**What the exercise asks**
Transcribe word for word the lines below from the line with "(115 more changed lines are left out.)" through the line with "### What does", ends included.

══ Data excerpts ══

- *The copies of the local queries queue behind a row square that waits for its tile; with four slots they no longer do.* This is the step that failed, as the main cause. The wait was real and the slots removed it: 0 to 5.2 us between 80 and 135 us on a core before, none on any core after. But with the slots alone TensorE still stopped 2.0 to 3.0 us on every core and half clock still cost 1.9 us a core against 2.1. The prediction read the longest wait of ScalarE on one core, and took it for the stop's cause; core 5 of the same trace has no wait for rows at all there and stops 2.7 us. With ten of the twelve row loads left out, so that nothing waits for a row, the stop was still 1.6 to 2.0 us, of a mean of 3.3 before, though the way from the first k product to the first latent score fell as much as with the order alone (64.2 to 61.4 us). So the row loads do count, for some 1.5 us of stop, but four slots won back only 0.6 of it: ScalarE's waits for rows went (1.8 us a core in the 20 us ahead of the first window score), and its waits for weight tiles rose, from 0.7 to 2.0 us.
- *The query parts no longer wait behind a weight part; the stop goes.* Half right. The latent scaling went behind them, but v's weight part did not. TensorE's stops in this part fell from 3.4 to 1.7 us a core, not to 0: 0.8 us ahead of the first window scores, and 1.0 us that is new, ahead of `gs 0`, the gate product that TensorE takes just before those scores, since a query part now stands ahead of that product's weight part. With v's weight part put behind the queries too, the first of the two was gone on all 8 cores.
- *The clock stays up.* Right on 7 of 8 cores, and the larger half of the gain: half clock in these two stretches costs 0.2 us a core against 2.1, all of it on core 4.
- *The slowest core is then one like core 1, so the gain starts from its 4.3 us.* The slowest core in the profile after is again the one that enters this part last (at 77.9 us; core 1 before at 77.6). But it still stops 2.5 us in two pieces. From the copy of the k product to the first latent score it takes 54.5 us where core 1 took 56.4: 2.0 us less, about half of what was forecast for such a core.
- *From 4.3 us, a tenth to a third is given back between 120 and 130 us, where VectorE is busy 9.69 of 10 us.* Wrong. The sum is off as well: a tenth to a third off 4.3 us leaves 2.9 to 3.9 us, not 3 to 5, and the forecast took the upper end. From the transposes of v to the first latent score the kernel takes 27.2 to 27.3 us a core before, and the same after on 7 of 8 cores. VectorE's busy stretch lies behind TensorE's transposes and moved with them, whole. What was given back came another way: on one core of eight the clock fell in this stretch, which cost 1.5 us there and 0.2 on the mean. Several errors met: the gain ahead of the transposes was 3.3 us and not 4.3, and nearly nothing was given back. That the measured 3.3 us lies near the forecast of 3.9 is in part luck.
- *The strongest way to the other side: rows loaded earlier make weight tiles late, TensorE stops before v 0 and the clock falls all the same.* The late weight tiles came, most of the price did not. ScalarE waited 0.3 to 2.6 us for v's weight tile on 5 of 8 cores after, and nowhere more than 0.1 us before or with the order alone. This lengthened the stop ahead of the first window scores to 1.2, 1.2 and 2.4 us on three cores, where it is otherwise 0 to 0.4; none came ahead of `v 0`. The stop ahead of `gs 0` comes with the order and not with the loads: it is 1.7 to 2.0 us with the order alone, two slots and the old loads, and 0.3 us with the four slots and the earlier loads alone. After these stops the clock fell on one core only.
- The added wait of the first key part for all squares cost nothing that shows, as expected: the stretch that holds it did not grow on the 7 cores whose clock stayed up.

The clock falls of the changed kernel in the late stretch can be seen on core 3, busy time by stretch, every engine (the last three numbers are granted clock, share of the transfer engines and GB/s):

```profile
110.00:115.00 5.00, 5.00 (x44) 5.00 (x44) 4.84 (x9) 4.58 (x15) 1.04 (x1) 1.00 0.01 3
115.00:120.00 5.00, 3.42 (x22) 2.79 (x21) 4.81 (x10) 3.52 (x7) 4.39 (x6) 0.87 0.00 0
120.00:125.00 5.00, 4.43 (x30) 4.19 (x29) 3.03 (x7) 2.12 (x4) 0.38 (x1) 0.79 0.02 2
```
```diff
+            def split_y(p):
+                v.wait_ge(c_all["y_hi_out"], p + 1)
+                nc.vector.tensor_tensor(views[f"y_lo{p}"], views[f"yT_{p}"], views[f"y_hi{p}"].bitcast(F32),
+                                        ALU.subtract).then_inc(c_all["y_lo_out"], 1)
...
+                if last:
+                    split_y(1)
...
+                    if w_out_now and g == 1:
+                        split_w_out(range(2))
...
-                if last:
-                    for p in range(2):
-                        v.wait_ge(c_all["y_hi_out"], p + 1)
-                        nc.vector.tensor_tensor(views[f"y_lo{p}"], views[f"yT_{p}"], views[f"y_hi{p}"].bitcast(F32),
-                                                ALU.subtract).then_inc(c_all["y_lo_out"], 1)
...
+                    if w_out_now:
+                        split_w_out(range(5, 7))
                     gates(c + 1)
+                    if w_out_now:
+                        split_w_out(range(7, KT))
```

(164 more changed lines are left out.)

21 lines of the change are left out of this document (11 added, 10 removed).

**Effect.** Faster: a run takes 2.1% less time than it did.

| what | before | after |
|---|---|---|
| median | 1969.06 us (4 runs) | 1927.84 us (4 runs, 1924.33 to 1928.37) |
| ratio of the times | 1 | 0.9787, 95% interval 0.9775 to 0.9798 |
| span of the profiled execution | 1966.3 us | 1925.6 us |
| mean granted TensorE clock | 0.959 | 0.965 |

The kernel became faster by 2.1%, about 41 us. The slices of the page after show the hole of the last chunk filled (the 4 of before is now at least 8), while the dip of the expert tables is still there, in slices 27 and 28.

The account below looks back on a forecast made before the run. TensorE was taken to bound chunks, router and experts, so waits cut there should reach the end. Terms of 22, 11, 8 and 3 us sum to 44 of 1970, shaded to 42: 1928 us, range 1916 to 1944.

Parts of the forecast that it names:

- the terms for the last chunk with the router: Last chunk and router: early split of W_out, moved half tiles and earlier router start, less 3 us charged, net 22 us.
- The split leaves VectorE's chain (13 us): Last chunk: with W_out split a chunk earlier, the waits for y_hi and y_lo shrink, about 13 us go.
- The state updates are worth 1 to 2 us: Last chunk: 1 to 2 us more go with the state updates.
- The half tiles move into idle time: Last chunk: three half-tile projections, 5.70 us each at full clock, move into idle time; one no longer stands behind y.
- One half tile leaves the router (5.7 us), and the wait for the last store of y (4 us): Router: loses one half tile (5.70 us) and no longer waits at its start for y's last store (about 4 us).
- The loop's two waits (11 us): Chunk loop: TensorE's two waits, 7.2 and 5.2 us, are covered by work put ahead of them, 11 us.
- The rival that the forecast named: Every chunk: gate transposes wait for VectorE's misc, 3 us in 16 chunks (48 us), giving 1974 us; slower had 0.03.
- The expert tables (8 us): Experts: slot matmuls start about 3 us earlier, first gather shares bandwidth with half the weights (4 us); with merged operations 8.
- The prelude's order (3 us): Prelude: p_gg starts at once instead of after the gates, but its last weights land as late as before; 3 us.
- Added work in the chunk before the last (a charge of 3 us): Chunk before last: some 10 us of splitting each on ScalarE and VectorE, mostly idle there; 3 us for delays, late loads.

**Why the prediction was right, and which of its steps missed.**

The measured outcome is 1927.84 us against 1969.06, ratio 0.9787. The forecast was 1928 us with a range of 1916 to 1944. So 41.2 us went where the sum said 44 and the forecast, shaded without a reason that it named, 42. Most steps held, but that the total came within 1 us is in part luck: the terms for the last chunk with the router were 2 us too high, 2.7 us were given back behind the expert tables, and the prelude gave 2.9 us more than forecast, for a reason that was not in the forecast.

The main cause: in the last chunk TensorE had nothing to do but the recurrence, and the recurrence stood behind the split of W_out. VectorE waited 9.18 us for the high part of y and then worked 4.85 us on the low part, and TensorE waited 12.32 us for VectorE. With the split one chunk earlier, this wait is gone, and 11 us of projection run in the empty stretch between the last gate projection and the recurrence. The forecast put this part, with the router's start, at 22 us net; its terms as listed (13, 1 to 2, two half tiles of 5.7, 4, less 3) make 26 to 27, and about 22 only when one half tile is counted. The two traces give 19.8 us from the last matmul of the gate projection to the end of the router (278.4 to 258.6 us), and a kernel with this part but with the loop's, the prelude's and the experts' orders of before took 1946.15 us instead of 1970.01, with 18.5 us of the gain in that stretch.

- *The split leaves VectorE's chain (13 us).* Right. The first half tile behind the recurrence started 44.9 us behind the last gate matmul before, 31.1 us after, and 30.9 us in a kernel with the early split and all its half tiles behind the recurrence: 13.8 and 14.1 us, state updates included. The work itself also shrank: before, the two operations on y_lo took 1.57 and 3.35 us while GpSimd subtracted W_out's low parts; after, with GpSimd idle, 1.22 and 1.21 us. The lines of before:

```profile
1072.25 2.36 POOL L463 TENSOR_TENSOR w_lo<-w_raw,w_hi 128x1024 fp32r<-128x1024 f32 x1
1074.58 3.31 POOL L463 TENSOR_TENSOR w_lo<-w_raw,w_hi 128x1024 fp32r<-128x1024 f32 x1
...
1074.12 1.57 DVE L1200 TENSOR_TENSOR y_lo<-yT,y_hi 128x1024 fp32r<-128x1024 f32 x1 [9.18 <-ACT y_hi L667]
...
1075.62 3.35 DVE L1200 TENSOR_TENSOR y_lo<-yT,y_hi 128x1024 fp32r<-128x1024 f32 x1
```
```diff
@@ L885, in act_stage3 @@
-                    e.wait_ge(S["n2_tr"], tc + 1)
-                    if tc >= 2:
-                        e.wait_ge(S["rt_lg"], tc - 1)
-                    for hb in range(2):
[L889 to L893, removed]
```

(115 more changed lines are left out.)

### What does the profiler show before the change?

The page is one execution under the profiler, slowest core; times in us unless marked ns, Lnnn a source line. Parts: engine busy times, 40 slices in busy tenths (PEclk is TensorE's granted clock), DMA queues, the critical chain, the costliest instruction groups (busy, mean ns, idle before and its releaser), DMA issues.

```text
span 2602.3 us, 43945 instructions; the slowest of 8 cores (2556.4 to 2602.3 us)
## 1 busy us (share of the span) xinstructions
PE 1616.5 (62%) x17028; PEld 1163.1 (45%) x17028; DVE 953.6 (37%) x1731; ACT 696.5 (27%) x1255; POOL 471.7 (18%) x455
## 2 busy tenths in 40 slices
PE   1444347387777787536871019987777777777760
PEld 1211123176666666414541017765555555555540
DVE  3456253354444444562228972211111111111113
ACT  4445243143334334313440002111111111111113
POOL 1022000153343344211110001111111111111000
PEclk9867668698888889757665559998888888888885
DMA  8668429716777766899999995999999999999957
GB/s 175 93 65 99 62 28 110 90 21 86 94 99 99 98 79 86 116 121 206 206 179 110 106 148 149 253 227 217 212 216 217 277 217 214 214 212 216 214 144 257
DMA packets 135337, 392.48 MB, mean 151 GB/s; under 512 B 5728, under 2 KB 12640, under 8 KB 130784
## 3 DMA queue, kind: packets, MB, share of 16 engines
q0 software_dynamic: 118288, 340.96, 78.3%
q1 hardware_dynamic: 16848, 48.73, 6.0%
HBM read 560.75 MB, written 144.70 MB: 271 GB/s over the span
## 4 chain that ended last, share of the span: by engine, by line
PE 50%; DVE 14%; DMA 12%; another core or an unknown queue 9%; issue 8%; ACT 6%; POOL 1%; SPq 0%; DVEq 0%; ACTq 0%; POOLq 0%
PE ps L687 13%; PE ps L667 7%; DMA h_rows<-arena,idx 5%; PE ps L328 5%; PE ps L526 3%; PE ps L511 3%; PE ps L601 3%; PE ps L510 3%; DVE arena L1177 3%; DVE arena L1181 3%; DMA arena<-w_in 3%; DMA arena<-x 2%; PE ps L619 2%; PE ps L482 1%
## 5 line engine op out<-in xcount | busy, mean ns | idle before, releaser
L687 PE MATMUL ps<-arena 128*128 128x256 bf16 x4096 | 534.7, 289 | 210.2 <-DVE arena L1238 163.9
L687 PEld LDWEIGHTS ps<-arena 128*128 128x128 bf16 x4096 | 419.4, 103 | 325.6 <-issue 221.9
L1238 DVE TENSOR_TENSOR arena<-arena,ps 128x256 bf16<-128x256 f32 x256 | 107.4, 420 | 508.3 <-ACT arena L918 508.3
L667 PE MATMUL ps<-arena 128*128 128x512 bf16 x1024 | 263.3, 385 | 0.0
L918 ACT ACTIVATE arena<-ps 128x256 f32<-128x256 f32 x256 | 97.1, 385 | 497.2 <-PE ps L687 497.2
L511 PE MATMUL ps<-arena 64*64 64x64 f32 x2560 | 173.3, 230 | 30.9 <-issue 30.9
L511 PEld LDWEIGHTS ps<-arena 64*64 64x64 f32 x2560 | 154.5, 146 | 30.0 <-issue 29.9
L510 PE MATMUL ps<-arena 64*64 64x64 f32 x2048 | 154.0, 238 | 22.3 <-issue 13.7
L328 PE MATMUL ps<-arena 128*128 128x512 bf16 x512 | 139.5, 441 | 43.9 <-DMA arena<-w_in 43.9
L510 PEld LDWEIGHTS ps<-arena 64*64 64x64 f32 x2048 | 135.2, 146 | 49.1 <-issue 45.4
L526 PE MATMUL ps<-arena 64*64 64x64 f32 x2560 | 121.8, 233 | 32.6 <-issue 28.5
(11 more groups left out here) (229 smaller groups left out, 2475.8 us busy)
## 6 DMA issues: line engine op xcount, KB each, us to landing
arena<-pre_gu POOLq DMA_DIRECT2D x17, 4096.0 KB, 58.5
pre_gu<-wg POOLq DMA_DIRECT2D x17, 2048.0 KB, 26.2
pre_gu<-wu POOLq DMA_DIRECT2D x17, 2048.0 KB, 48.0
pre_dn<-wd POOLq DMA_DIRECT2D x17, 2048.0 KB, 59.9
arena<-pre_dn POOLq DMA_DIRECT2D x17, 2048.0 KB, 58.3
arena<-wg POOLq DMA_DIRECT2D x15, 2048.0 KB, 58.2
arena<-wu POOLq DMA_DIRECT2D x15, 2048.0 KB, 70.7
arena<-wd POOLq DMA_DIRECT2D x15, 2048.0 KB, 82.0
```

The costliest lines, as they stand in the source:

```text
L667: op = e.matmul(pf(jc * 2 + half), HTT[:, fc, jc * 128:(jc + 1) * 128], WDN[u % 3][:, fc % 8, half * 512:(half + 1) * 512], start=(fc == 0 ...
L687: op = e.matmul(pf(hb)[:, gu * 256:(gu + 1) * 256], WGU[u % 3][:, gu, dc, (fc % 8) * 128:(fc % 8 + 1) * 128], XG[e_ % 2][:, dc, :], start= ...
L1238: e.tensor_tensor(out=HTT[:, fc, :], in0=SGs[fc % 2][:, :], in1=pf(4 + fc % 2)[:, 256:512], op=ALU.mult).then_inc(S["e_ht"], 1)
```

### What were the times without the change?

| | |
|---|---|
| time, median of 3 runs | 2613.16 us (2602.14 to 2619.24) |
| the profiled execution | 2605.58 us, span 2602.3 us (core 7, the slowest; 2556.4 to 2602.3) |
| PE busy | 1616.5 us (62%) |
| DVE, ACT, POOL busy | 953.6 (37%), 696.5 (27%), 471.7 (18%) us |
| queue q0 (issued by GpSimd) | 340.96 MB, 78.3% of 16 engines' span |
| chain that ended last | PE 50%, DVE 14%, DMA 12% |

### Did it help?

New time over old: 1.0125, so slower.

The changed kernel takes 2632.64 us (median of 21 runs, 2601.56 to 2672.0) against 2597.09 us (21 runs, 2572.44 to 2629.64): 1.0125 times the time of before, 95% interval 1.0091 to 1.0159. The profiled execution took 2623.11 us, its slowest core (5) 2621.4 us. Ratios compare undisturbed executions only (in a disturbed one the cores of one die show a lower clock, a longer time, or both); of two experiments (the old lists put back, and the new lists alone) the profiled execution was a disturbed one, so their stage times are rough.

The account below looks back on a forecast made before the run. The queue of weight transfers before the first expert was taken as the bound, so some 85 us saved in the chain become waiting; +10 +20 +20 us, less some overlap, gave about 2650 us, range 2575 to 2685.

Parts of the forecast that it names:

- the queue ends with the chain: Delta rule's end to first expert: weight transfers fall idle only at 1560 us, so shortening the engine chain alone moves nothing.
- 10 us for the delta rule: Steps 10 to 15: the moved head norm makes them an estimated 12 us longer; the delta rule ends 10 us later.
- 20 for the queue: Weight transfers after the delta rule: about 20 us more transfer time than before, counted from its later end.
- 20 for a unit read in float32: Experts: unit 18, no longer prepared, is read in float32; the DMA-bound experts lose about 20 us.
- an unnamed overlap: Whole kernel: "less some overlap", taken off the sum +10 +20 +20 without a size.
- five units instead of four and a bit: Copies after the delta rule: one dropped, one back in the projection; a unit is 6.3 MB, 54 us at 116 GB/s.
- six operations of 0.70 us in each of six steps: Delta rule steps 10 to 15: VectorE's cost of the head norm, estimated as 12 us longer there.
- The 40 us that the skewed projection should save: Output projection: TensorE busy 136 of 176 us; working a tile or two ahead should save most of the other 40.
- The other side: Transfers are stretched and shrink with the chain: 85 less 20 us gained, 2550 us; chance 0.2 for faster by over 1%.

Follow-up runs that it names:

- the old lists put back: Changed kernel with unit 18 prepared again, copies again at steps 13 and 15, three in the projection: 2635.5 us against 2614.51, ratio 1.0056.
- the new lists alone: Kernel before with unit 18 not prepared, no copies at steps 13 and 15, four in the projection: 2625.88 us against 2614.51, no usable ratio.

═══

**Task answer**
(115 more changed lines are left out.)

### What does the profiler show before the change?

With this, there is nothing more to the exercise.